Task objective |
From the entries below, output the line with "and outp2 go." and each following line up to and including the line with "touches the tail.", exactly as written.

***** Given records *****

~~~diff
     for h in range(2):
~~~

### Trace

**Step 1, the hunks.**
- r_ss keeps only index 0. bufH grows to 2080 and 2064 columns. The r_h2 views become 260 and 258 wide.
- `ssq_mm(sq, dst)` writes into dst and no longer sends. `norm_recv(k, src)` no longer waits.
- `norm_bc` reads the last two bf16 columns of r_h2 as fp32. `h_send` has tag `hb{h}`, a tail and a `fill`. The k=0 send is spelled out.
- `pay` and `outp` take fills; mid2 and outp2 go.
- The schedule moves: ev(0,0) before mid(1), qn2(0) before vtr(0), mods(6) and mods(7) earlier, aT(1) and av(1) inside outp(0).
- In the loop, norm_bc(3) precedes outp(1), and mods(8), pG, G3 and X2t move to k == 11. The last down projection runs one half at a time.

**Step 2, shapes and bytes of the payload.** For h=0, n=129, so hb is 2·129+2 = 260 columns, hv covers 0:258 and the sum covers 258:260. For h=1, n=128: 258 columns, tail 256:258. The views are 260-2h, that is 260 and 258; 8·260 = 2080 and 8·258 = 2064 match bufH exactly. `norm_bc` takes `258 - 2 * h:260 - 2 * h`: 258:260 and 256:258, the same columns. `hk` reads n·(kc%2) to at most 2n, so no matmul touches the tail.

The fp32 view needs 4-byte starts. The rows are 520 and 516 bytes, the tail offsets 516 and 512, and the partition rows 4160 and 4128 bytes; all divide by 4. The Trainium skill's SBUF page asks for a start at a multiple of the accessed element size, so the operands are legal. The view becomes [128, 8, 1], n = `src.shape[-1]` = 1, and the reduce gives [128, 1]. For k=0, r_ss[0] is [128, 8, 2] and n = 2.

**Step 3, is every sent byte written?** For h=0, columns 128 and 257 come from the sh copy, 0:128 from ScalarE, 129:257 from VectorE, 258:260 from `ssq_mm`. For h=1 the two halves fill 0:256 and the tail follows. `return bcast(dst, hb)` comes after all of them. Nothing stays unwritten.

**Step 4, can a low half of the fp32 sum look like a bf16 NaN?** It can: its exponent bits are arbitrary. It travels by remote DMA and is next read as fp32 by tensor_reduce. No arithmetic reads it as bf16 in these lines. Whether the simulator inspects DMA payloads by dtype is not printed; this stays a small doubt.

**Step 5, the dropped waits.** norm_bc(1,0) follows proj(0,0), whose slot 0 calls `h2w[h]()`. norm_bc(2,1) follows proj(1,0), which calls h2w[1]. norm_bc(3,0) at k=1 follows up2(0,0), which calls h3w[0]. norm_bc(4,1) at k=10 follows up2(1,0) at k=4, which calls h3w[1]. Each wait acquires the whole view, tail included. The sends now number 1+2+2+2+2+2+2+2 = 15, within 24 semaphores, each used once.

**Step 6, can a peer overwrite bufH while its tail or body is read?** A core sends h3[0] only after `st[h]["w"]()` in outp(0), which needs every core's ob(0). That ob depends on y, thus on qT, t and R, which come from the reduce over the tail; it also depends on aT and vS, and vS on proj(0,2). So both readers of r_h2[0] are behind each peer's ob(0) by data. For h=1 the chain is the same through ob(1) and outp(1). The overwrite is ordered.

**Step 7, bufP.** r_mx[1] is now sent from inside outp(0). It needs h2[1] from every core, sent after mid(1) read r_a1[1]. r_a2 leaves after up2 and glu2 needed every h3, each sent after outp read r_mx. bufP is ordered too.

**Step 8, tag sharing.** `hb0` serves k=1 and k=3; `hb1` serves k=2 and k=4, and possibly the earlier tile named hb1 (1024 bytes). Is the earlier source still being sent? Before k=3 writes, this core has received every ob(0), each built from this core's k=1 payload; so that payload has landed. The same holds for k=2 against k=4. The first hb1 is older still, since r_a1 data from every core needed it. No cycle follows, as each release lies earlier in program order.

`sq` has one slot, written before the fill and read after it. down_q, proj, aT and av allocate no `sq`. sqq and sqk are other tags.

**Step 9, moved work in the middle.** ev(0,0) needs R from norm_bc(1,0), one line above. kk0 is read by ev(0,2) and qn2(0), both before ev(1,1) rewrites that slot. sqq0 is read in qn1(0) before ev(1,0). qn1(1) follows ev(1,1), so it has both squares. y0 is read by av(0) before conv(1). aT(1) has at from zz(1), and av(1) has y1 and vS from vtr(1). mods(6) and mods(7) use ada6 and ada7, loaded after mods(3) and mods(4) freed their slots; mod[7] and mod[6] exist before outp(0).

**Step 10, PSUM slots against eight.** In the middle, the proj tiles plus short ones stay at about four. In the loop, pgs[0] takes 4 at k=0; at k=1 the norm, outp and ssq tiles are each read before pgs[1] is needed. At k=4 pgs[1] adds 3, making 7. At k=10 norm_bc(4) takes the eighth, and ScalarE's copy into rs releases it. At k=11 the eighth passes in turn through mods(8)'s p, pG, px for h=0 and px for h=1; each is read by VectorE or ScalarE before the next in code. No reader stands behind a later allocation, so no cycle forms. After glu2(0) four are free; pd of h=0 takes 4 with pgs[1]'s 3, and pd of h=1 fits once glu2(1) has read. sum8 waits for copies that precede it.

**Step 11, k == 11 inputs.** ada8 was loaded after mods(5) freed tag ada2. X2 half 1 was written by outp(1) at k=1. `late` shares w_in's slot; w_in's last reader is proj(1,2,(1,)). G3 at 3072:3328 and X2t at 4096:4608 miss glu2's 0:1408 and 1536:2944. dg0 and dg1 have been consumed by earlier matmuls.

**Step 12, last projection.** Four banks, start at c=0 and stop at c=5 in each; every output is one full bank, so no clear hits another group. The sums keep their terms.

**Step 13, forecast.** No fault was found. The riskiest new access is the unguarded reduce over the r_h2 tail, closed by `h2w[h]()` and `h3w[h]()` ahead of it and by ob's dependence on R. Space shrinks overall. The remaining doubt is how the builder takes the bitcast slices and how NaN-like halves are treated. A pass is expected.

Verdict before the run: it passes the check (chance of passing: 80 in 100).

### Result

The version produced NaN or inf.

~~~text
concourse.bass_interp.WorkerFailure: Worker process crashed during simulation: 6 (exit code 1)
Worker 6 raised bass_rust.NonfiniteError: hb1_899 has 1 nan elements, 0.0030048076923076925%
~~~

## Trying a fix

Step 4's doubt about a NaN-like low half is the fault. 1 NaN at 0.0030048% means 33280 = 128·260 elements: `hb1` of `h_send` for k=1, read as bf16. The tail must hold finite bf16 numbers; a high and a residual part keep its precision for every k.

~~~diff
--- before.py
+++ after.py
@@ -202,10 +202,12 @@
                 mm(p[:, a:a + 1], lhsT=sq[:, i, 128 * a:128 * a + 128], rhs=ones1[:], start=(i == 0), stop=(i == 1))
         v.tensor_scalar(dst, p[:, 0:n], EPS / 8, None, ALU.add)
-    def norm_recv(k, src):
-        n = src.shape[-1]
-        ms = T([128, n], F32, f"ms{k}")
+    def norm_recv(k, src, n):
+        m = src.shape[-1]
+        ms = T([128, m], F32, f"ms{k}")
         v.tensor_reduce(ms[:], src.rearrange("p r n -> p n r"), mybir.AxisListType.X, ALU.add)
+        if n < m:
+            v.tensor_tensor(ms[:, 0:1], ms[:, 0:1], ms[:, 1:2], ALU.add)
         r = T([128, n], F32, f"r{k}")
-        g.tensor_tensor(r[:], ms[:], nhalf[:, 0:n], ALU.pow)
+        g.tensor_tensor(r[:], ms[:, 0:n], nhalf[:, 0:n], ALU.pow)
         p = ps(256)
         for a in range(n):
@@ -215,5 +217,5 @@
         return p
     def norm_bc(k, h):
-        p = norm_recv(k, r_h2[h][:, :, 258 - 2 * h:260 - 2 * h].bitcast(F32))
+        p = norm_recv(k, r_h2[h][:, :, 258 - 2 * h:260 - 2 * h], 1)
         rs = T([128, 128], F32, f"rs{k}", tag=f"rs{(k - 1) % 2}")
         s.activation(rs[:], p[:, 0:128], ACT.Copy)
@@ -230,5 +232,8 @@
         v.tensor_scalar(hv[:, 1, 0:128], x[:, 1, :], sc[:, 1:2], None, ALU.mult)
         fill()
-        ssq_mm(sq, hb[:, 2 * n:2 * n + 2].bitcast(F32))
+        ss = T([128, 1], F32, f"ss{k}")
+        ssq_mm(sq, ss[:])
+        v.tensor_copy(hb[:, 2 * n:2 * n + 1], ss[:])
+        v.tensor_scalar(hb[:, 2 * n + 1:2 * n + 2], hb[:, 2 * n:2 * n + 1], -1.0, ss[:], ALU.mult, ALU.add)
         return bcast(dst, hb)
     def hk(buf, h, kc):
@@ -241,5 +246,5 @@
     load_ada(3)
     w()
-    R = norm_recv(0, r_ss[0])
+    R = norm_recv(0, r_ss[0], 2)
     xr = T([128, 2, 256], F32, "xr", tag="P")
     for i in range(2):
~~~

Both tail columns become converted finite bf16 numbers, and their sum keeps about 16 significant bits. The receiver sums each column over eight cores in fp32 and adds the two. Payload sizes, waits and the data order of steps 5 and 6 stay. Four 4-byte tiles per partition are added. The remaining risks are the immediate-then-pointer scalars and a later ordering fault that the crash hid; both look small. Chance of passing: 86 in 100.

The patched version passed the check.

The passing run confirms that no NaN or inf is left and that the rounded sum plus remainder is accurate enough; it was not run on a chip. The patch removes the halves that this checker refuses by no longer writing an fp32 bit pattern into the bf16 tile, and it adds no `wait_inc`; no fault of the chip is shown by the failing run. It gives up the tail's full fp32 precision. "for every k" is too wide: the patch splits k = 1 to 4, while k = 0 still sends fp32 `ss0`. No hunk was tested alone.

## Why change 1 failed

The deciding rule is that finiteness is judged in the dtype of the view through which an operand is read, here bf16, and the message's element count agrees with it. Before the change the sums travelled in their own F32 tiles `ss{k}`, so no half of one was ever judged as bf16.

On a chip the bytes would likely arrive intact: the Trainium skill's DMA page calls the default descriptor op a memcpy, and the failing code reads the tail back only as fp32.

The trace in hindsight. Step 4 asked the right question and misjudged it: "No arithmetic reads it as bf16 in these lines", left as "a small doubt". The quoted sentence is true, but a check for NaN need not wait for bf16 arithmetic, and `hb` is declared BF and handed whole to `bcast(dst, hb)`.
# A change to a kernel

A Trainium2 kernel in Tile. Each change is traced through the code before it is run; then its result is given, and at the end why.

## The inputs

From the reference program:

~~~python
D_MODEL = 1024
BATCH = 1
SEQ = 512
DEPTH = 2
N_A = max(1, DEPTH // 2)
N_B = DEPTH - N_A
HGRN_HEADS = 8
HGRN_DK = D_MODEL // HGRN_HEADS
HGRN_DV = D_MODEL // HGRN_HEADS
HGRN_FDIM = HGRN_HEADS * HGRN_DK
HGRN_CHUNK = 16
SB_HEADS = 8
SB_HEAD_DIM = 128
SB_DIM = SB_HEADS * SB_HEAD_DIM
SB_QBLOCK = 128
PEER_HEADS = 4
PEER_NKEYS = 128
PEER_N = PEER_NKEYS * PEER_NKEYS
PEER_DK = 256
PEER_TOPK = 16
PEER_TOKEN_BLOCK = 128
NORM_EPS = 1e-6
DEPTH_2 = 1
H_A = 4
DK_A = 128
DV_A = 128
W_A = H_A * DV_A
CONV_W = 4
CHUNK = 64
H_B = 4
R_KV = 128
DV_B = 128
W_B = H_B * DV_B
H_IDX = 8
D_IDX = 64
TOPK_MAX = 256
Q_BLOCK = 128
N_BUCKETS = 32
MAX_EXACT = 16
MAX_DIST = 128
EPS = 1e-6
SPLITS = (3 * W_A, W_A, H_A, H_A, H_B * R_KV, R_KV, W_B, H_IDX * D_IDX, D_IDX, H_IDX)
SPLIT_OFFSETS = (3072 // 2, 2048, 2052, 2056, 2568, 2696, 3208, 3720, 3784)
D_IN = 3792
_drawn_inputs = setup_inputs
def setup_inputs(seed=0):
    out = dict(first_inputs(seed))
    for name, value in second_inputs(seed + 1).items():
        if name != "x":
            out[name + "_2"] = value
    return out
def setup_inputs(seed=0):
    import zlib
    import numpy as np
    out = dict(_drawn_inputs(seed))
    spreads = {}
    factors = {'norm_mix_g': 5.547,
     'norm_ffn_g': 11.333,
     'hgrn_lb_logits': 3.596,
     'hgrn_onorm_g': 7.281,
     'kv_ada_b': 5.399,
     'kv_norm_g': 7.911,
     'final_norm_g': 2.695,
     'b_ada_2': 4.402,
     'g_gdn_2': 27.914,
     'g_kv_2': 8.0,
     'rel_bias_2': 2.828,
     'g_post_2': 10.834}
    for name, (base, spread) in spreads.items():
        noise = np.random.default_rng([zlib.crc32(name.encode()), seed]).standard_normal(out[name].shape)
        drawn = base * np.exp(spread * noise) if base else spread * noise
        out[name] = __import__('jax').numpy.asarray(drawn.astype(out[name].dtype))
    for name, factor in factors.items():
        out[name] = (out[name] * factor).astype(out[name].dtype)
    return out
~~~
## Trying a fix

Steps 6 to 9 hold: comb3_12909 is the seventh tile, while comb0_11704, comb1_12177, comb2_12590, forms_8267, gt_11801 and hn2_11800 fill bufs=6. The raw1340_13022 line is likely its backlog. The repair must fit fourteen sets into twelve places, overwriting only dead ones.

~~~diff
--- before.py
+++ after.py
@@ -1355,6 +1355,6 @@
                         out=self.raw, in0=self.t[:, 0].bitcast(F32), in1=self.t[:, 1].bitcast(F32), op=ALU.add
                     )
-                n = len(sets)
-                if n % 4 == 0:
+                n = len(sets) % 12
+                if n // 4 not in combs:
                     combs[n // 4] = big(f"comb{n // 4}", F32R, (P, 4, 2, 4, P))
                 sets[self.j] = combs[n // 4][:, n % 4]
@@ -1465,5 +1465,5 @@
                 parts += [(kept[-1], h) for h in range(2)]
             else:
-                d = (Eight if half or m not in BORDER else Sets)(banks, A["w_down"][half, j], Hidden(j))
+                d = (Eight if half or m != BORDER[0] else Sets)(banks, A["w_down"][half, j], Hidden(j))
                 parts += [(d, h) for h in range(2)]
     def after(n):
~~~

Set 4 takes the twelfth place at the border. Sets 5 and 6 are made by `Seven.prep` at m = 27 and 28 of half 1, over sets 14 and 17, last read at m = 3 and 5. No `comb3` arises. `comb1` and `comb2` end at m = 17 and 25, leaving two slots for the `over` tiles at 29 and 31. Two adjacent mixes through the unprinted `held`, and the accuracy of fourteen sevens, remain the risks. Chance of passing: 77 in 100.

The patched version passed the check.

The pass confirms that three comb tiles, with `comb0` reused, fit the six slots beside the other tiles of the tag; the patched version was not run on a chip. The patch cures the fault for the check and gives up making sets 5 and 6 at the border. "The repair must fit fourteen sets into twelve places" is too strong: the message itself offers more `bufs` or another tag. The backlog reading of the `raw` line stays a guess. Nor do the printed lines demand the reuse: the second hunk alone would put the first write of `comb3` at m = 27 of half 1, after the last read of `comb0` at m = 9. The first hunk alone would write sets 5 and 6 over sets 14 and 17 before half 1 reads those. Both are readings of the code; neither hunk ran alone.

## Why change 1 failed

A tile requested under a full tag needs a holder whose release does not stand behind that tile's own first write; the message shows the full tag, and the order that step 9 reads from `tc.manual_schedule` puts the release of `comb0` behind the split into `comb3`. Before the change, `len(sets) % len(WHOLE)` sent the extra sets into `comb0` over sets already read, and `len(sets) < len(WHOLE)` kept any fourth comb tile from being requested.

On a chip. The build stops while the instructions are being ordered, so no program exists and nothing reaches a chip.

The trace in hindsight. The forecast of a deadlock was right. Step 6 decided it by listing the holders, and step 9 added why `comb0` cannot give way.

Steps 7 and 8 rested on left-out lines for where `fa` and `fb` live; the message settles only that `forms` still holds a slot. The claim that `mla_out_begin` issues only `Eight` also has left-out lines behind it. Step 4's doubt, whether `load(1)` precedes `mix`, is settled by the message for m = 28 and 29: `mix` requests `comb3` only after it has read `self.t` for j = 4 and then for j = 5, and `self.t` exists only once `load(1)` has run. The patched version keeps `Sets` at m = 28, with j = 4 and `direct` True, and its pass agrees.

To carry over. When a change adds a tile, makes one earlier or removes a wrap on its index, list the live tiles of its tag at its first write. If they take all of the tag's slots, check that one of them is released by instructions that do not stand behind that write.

*****

Exercise answer |
- `pay` and `outp` take fills; mid2 and outp2 go.
- The schedule moves: ev(0,0) before mid(1), qn2(0) before vtr(0), mods(6) and mods(7) earlier, aT(1) and av(1) inside outp(0).
- In the loop, norm_bc(3) precedes outp(1), and mods(8), pG, G3 and X2t move to k == 11. The last down projection runs one half at a time.

**Step 2, shapes and bytes of the payload.** For h=0, n=129, so hb is 2·129+2 = 260 columns, hv covers 0:258 and the sum covers 258:260. For h=1, n=128: 258 columns, tail 256:258. The views are 260-2h, that is 260 and 258; 8·260 = 2080 and 8·258 = 2064 match bufH exactly. `norm_bc` takes `258 - 2 * h:260 - 2 * h`: 258:260 and 256:258, the same columns. `hk` reads n·(kc%2) to at most 2n, so no matmul touches the tail.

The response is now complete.